### TASK ITEM
Each record should be output exactly, with every character kept.
*** Opening of INFORMATION SHOWN ***
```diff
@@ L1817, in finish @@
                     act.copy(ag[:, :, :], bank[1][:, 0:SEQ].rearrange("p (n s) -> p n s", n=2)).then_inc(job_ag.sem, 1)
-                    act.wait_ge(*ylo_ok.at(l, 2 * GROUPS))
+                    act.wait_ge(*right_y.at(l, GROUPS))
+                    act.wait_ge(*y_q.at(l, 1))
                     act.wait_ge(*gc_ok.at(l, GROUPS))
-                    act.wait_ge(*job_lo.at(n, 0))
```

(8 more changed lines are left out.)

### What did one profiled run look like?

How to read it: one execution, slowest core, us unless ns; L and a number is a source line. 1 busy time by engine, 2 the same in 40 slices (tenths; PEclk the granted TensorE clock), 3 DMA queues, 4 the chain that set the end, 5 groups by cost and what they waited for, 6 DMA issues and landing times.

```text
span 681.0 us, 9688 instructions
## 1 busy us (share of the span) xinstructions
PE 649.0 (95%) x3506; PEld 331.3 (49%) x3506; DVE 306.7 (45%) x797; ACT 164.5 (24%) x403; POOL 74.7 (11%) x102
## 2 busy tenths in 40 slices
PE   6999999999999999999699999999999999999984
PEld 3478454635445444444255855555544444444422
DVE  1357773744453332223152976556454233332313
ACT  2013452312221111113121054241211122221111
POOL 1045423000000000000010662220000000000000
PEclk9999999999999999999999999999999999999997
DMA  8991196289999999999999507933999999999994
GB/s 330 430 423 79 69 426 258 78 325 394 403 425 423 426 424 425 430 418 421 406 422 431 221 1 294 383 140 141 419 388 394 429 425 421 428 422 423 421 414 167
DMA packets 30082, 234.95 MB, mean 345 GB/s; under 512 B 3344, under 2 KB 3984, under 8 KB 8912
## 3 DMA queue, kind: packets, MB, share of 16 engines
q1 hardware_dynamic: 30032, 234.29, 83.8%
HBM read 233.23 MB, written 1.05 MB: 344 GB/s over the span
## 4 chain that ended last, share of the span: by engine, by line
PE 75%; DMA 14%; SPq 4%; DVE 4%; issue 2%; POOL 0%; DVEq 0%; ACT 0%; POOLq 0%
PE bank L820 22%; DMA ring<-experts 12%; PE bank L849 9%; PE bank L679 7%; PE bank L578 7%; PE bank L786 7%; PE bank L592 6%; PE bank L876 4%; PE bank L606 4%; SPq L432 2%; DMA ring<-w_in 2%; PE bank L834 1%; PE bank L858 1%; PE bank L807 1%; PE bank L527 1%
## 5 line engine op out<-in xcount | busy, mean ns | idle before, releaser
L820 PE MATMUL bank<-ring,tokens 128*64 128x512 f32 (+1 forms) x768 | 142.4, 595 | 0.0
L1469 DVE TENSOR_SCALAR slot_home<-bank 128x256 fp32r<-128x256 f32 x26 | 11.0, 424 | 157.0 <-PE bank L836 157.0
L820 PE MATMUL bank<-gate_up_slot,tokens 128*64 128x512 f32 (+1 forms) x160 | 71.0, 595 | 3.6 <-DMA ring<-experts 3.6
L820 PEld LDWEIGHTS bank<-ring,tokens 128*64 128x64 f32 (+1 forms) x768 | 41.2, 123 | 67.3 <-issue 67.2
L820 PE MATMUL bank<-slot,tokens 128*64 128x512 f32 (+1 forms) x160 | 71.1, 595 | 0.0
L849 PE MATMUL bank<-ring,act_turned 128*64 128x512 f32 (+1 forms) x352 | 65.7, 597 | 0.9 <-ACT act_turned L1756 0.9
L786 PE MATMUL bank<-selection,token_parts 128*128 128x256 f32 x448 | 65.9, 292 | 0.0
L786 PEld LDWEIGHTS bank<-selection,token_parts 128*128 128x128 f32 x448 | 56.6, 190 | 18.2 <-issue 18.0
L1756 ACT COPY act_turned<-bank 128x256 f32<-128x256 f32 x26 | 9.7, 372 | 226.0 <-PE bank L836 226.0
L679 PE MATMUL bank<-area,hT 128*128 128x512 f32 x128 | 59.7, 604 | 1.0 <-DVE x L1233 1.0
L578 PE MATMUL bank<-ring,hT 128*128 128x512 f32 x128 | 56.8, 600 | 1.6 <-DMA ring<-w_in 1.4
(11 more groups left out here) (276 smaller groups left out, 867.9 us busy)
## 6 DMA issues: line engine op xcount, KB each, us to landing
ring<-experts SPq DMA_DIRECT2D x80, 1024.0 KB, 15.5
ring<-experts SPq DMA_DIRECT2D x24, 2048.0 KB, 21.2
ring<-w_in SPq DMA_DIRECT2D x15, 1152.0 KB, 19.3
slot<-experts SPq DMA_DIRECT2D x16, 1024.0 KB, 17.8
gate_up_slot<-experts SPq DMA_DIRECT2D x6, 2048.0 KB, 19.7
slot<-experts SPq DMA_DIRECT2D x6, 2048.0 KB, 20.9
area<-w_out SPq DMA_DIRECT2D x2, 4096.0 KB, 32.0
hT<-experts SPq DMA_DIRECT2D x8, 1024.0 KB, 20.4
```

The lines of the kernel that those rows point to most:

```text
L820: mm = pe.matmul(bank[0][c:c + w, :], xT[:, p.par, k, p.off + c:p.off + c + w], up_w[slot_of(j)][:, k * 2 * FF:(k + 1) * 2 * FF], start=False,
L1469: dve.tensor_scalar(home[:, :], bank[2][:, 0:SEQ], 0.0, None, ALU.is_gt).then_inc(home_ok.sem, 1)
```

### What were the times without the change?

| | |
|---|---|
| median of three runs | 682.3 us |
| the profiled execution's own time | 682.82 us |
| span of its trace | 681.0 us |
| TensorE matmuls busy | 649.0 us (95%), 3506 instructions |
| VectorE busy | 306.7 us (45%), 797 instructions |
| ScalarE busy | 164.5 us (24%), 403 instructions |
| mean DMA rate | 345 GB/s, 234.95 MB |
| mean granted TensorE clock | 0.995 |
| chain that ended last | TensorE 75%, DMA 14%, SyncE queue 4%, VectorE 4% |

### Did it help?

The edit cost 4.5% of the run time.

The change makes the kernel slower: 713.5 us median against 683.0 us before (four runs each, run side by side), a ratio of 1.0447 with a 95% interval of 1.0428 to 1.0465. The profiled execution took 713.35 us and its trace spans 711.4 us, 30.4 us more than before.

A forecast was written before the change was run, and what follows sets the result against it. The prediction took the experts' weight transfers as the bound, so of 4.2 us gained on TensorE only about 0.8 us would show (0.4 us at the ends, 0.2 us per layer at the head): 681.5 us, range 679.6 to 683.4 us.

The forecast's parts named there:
*** Close of INFORMATION SHOWN ***
### RESULT OF THIS EXERCISE
```diff
@@ L1817, in finish @@
                     act.copy(ag[:, :, :], bank[1][:, 0:SEQ].rearrange("p (n s) -> p n s", n=2)).then_inc(job_ag.sem, 1)
-                    act.wait_ge(*ylo_ok.at(l, 2 * GROUPS))
+                    act.wait_ge(*right_y.at(l, GROUPS))
+                    act.wait_ge(*y_q.at(l, 1))
                     act.wait_ge(*gc_ok.at(l, GROUPS))
-                    act.wait_ge(*job_lo.at(n, 0))
```

(8 more changed lines are left out.)

### What did one profiled run look like?

How to read it: one execution, slowest core, us unless ns; L and a number is a source line. 1 busy time by engine, 2 the same in 40 slices (tenths; PEclk the granted TensorE clock), 3 DMA queues, 4 the chain that set the end, 5 groups by cost and what they waited for, 6 DMA issues and landing times.

```text
span 681.0 us, 9688 instructions
## 1 busy us (share of the span) xinstructions
PE 649.0 (95%) x3506; PEld 331.3 (49%) x3506; DVE 306.7 (45%) x797; ACT 164.5 (24%) x403; POOL 74.7 (11%) x102
## 2 busy tenths in 40 slices
PE   6999999999999999999699999999999999999984
PEld 3478454635445444444255855555544444444422
DVE  1357773744453332223152976556454233332313
ACT  2013452312221111113121054241211122221111
POOL 1045423000000000000010662220000000000000
PEclk9999999999999999999999999999999999999997
DMA  8991196289999999999999507933999999999994
GB/s 330 430 423 79 69 426 258 78 325 394 403 425 423 426 424 425 430 418 421 406 422 431 221 1 294 383 140 141 419 388 394 429 425 421 428 422 423 421 414 167
DMA packets 30082, 234.95 MB, mean 345 GB/s; under 512 B 3344, under 2 KB 3984, under 8 KB 8912
## 3 DMA queue, kind: packets, MB, share of 16 engines
q1 hardware_dynamic: 30032, 234.29, 83.8%
HBM read 233.23 MB, written 1.05 MB: 344 GB/s over the span
## 4 chain that ended last, share of the span: by engine, by line
PE 75%; DMA 14%; SPq 4%; DVE 4%; issue 2%; POOL 0%; DVEq 0%; ACT 0%; POOLq 0%
PE bank L820 22%; DMA ring<-experts 12%; PE bank L849 9%; PE bank L679 7%; PE bank L578 7%; PE bank L786 7%; PE bank L592 6%; PE bank L876 4%; PE bank L606 4%; SPq L432 2%; DMA ring<-w_in 2%; PE bank L834 1%; PE bank L858 1%; PE bank L807 1%; PE bank L527 1%
## 5 line engine op out<-in xcount | busy, mean ns | idle before, releaser
L820 PE MATMUL bank<-ring,tokens 128*64 128x512 f32 (+1 forms) x768 | 142.4, 595 | 0.0
L1469 DVE TENSOR_SCALAR slot_home<-bank 128x256 fp32r<-128x256 f32 x26 | 11.0, 424 | 157.0 <-PE bank L836 157.0
L820 PE MATMUL bank<-gate_up_slot,tokens 128*64 128x512 f32 (+1 forms) x160 | 71.0, 595 | 3.6 <-DMA ring<-experts 3.6
L820 PEld LDWEIGHTS bank<-ring,tokens 128*64 128x64 f32 (+1 forms) x768 | 41.2, 123 | 67.3 <-issue 67.2
L820 PE MATMUL bank<-slot,tokens 128*64 128x512 f32 (+1 forms) x160 | 71.1, 595 | 0.0
L849 PE MATMUL bank<-ring,act_turned 128*64 128x512 f32 (+1 forms) x352 | 65.7, 597 | 0.9 <-ACT act_turned L1756 0.9
L786 PE MATMUL bank<-selection,token_parts 128*128 128x256 f32 x448 | 65.9, 292 | 0.0
L786 PEld LDWEIGHTS bank<-selection,token_parts 128*128 128x128 f32 x448 | 56.6, 190 | 18.2 <-issue 18.0
L1756 ACT COPY act_turned<-bank 128x256 f32<-128x256 f32 x26 | 9.7, 372 | 226.0 <-PE bank L836 226.0
L679 PE MATMUL bank<-area,hT 128*128 128x512 f32 x128 | 59.7, 604 | 1.0 <-DVE x L1233 1.0
L578 PE MATMUL bank<-ring,hT 128*128 128x512 f32 x128 | 56.8, 600 | 1.6 <-DMA ring<-w_in 1.4
(11 more groups left out here) (276 smaller groups left out, 867.9 us busy)
## 6 DMA issues: line engine op xcount, KB each, us to landing
ring<-experts SPq DMA_DIRECT2D x80, 1024.0 KB, 15.5
ring<-experts SPq DMA_DIRECT2D x24, 2048.0 KB, 21.2
ring<-w_in SPq DMA_DIRECT2D x15, 1152.0 KB, 19.3
slot<-experts SPq DMA_DIRECT2D x16, 1024.0 KB, 17.8
gate_up_slot<-experts SPq DMA_DIRECT2D x6, 2048.0 KB, 19.7
slot<-experts SPq DMA_DIRECT2D x6, 2048.0 KB, 20.9
area<-w_out SPq DMA_DIRECT2D x2, 4096.0 KB, 32.0
hT<-experts SPq DMA_DIRECT2D x8, 1024.0 KB, 20.4
```

The lines of the kernel that those rows point to most:

```text
L820: mm = pe.matmul(bank[0][c:c + w, :], xT[:, p.par, k, p.off + c:p.off + c + w], up_w[slot_of(j)][:, k * 2 * FF:(k + 1) * 2 * FF], start=False,
L1469: dve.tensor_scalar(home[:, :], bank[2][:, 0:SEQ], 0.0, None, ALU.is_gt).then_inc(home_ok.sem, 1)
```

### What were the times without the change?

| | |
|---|---|
| median of three runs | 682.3 us |
| the profiled execution's own time | 682.82 us |
| span of its trace | 681.0 us |
| TensorE matmuls busy | 649.0 us (95%), 3506 instructions |
| VectorE busy | 306.7 us (45%), 797 instructions |
| ScalarE busy | 164.5 us (24%), 403 instructions |
| mean DMA rate | 345 GB/s, 234.95 MB |
| mean granted TensorE clock | 0.995 |
| chain that ended last | TensorE 75%, DMA 14%, SyncE queue 4%, VectorE 4% |

### Did it help?

The edit cost 4.5% of the run time.

The change makes the kernel slower: 713.5 us median against 683.0 us before (four runs each, run side by side), a ratio of 1.0447 with a 95% interval of 1.0428 to 1.0465. The profiled execution took 713.35 us and its trace spans 711.4 us, 30.4 us more than before.

A forecast was written before the change was run, and what follows sets the result against it. The prediction took the experts' weight transfers as the bound, so of 4.2 us gained on TensorE only about 0.8 us would show (0.4 us at the ends, 0.2 us per layer at the head): 681.5 us, range 679.6 to 683.4 us.

The forecast's parts named there:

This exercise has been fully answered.